### Your objective
Filter the listing below for "stop" and report every line that has it.

### Input records
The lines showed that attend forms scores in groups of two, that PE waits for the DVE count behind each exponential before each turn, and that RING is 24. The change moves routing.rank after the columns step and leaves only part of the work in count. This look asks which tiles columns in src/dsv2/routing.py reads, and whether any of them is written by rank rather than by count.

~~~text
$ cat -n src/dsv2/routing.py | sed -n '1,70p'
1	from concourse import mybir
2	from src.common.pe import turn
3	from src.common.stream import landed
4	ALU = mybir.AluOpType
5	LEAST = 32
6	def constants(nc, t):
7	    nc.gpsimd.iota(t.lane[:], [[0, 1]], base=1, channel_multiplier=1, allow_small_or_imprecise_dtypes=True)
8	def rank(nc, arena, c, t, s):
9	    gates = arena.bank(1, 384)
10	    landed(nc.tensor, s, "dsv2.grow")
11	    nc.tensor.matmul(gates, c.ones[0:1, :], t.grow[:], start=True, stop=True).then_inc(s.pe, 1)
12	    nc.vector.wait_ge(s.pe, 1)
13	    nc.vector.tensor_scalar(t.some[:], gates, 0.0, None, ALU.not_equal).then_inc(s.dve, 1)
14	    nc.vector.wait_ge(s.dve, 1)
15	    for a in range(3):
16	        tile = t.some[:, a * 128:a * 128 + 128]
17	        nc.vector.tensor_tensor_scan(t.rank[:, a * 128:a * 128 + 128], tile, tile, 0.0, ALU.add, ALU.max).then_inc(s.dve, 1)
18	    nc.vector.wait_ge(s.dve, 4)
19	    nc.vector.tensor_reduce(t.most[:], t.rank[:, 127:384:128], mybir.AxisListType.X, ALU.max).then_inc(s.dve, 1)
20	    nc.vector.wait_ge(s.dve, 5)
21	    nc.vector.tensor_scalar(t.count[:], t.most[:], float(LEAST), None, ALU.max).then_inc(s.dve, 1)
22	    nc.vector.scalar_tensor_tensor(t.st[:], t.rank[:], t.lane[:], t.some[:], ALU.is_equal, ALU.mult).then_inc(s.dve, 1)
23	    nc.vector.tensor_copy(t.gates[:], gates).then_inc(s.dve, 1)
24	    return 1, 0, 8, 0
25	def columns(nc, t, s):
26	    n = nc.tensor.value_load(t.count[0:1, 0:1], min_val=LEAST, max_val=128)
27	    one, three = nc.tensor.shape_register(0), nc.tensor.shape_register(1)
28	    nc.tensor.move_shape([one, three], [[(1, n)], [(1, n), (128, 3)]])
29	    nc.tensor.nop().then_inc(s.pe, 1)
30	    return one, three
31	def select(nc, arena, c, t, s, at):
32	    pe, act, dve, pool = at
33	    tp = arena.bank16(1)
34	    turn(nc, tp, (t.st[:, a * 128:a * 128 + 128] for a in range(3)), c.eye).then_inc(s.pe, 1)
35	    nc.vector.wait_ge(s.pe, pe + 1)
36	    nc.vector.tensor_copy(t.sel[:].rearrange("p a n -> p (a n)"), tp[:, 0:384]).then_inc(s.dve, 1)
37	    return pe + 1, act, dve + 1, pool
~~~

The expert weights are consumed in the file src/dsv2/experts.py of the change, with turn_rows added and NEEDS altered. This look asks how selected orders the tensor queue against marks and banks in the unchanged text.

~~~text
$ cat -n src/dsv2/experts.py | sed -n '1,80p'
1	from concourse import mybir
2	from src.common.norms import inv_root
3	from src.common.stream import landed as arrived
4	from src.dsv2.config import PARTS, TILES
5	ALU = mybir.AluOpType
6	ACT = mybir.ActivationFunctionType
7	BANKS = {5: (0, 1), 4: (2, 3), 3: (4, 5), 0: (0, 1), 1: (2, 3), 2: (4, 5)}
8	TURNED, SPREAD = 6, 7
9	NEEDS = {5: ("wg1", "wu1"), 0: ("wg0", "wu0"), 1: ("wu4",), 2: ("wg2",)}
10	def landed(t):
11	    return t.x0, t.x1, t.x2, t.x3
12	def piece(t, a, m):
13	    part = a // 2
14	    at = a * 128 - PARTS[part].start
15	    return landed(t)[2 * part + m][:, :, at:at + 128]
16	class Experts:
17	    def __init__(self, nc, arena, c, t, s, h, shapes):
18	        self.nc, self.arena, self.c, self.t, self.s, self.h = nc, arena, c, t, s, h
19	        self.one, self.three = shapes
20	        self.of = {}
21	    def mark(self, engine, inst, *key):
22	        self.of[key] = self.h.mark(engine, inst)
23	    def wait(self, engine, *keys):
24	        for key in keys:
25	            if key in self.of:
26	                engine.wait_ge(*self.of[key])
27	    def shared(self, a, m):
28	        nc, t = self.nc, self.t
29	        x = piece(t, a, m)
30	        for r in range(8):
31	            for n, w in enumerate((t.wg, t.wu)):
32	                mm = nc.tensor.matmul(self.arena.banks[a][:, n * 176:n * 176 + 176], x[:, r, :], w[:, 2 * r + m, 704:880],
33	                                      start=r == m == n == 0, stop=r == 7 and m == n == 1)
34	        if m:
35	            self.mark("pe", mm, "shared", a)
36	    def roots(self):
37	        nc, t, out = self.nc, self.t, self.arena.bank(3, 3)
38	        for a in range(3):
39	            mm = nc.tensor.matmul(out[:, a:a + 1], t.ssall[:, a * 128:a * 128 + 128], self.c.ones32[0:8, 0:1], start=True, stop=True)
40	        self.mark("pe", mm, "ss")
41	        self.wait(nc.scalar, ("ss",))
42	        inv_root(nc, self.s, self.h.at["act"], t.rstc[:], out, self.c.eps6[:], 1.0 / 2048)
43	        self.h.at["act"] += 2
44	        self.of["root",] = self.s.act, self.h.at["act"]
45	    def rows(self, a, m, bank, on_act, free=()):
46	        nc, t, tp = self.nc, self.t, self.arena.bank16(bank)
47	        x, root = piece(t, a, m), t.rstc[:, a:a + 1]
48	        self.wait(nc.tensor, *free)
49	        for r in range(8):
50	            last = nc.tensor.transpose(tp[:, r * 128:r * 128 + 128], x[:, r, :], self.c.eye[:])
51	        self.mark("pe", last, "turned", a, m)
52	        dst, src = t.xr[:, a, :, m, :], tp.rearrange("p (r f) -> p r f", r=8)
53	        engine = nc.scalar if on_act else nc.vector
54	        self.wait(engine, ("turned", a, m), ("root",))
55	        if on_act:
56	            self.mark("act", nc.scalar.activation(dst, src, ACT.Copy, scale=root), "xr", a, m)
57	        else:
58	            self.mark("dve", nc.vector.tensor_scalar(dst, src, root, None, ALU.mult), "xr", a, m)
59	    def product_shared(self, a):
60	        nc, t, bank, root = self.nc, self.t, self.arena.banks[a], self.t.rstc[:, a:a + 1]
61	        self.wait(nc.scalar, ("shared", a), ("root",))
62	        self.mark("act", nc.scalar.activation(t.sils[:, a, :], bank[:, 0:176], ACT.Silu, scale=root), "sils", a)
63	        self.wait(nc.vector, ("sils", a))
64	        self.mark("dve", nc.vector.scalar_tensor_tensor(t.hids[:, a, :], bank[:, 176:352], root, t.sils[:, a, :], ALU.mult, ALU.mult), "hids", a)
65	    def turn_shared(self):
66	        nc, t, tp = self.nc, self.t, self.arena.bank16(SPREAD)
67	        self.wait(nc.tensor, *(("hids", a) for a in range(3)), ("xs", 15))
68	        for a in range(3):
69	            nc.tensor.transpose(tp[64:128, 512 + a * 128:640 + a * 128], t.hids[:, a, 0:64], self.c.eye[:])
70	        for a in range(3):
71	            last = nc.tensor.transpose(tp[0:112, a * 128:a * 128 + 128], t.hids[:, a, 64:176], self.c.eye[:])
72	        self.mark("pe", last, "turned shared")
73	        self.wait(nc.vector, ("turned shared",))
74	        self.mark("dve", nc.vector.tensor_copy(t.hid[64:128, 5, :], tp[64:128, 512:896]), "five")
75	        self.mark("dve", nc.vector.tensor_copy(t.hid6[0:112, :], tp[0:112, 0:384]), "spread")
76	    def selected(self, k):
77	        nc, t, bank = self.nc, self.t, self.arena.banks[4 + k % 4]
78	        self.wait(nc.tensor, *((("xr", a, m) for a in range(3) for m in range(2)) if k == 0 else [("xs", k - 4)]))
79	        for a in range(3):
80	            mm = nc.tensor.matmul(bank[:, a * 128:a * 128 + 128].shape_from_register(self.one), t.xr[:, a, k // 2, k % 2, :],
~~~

### Response below
11	    nc.tensor.matmul(gates, c.ones[0:1, :], t.grow[:], start=True, stop=True).then_inc(s.pe, 1)
33	                                      start=r == m == n == 0, stop=r == 7 and m == n == 1)
39	            mm = nc.tensor.matmul(out[:, a:a + 1], t.ssall[:, a * 128:a * 128 + 128], self.c.ones32[0:8, 0:1], start=True, stop=True)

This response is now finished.